(Stored data entries)
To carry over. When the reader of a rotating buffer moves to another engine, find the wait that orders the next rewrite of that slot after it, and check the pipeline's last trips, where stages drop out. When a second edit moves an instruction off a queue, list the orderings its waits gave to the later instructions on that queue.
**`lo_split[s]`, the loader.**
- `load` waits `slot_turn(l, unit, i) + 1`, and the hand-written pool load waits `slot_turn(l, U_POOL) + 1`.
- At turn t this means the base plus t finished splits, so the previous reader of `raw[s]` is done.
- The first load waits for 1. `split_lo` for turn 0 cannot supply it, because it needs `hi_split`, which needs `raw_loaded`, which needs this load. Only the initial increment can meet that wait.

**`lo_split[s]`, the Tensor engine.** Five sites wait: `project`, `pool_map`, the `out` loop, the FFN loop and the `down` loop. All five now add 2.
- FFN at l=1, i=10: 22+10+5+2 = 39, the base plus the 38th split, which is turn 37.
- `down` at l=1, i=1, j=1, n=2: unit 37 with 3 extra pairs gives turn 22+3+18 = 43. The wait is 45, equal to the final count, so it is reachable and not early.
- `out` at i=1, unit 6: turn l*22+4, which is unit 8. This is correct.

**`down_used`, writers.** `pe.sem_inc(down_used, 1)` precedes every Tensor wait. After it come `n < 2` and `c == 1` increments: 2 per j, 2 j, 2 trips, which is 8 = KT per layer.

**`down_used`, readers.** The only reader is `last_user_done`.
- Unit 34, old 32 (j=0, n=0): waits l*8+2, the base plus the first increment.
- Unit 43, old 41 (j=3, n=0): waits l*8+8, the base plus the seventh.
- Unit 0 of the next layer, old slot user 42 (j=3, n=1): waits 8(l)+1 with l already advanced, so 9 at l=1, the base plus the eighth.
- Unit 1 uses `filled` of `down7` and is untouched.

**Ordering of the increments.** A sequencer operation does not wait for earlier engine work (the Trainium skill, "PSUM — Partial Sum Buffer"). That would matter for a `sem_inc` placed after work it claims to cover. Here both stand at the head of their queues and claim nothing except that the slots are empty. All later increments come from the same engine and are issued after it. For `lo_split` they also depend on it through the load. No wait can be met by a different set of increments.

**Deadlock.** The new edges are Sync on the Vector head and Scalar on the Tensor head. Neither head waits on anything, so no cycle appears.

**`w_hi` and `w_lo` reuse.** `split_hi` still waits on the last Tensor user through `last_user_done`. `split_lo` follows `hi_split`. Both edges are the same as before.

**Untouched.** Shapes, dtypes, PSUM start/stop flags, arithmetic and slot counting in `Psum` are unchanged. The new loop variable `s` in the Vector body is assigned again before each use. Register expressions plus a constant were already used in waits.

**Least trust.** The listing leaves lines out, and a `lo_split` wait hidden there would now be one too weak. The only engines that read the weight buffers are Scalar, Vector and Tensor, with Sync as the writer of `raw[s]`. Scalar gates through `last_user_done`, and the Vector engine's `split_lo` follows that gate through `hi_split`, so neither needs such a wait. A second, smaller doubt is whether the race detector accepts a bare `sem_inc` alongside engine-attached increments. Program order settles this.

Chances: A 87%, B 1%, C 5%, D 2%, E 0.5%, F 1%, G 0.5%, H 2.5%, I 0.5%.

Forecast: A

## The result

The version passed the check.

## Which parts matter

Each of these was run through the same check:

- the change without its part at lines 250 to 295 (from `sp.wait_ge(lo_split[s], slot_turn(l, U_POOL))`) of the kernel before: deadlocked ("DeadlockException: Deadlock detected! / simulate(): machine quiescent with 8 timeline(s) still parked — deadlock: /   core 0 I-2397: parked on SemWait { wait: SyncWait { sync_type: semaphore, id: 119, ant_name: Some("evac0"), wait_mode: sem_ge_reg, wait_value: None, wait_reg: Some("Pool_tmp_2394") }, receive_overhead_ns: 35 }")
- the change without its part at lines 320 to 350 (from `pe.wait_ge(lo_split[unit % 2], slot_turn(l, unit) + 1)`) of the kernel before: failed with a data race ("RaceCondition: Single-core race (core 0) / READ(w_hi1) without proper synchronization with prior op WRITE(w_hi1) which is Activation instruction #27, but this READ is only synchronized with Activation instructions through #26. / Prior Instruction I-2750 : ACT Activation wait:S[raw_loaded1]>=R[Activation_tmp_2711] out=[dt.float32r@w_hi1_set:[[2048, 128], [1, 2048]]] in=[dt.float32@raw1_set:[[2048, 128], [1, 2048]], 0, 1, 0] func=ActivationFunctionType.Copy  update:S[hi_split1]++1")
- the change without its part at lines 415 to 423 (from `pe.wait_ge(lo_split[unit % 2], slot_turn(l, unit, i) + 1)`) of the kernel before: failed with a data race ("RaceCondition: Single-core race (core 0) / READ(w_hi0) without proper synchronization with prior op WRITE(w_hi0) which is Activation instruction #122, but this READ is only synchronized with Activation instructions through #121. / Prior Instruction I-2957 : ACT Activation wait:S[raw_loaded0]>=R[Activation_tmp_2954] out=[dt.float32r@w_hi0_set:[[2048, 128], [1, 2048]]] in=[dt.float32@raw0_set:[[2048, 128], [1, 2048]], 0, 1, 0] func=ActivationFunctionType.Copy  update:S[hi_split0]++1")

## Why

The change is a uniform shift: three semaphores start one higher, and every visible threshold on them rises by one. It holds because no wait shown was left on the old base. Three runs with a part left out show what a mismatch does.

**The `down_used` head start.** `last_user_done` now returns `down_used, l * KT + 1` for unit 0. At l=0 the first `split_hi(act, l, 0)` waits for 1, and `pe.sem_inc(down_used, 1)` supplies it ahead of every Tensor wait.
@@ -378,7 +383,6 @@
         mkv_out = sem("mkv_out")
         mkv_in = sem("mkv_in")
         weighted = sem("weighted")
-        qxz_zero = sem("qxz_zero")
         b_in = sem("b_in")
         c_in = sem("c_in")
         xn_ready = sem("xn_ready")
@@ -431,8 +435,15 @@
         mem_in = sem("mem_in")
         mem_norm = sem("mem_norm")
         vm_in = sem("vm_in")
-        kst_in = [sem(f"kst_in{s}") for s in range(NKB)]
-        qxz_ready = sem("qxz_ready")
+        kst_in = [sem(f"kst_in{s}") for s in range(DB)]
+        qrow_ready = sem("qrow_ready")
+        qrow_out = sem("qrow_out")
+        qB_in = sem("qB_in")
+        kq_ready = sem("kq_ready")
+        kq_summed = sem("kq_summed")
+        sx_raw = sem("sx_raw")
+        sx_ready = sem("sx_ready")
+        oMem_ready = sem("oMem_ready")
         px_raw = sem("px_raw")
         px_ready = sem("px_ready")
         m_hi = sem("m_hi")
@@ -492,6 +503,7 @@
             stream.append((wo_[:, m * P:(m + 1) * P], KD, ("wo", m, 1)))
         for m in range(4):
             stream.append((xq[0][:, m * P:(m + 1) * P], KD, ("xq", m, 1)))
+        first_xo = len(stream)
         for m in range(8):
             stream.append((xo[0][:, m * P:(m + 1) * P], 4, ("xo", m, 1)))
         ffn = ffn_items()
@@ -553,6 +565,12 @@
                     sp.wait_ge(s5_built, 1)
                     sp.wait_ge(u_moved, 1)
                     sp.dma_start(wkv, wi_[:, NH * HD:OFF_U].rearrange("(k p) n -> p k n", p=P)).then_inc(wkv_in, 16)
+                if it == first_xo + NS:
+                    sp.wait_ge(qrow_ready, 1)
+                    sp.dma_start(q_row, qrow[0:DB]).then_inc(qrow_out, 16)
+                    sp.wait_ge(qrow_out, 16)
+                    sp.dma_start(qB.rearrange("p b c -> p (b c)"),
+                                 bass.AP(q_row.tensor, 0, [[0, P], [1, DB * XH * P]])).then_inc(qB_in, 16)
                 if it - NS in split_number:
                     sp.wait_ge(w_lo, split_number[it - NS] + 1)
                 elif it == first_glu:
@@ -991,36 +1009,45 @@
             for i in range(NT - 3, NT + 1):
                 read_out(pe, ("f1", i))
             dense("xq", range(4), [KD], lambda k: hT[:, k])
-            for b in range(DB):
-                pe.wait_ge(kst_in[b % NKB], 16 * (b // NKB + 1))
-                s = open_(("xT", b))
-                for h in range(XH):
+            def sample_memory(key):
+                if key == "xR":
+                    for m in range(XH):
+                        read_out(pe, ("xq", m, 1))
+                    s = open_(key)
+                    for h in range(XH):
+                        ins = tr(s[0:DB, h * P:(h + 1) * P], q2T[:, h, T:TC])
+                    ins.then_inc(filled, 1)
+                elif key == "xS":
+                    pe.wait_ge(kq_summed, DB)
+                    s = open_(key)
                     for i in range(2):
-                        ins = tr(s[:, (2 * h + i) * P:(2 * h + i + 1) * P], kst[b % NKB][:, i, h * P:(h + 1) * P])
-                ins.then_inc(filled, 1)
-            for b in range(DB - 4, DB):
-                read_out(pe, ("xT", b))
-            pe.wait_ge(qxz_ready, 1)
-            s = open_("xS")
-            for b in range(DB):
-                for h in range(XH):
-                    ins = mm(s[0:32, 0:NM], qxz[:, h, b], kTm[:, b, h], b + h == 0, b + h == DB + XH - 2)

> [Work task] Copy out the range of lines above starting at the line with "same as before." and ending at the line with "- the change without its part at lines 250", exactly and including both.

> [Response below]
**`w_hi` and `w_lo` reuse.** `split_hi` still waits on the last Tensor user through `last_user_done`. `split_lo` follows `hi_split`. Both edges are the same as before.

**Untouched.** Shapes, dtypes, PSUM start/stop flags, arithmetic and slot counting in `Psum` are unchanged. The new loop variable `s` in the Vector body is assigned again before each use. Register expressions plus a constant were already used in waits.

**Least trust.** The listing leaves lines out, and a `lo_split` wait hidden there would now be one too weak. The only engines that read the weight buffers are Scalar, Vector and Tensor, with Sync as the writer of `raw[s]`. Scalar gates through `last_user_done`, and the Vector engine's `split_lo` follows that gate through `hi_split`, so neither needs such a wait. A second, smaller doubt is whether the race detector accepts a bare `sem_inc` alongside engine-attached increments. Program order settles this.

Chances: A 87%, B 1%, C 5%, D 2%, E 0.5%, F 1%, G 0.5%, H 2.5%, I 0.5%.

Forecast: A

## The result

The version passed the check.

## Which parts matter

Each of these was run through the same check:

- the change without its part at lines 250 to 295 (from `sp.wait_ge(lo_split[s], slot_turn(l, U_POOL))`) of the kernel before: deadlocked ("DeadlockException: Deadlock detected! / simulate(): machine quiescent with 8 timeline(s) still parked — deadlock: /   core 0 I-2397: parked on SemWait { wait: SyncWait { sync_type: semaphore, id: 119, ant_name: Some("evac0"), wait_mode: sem_ge_reg, wait_value: None, wait_reg: Some("Pool_tmp_2394") }, receive_overhead_ns: 35 }")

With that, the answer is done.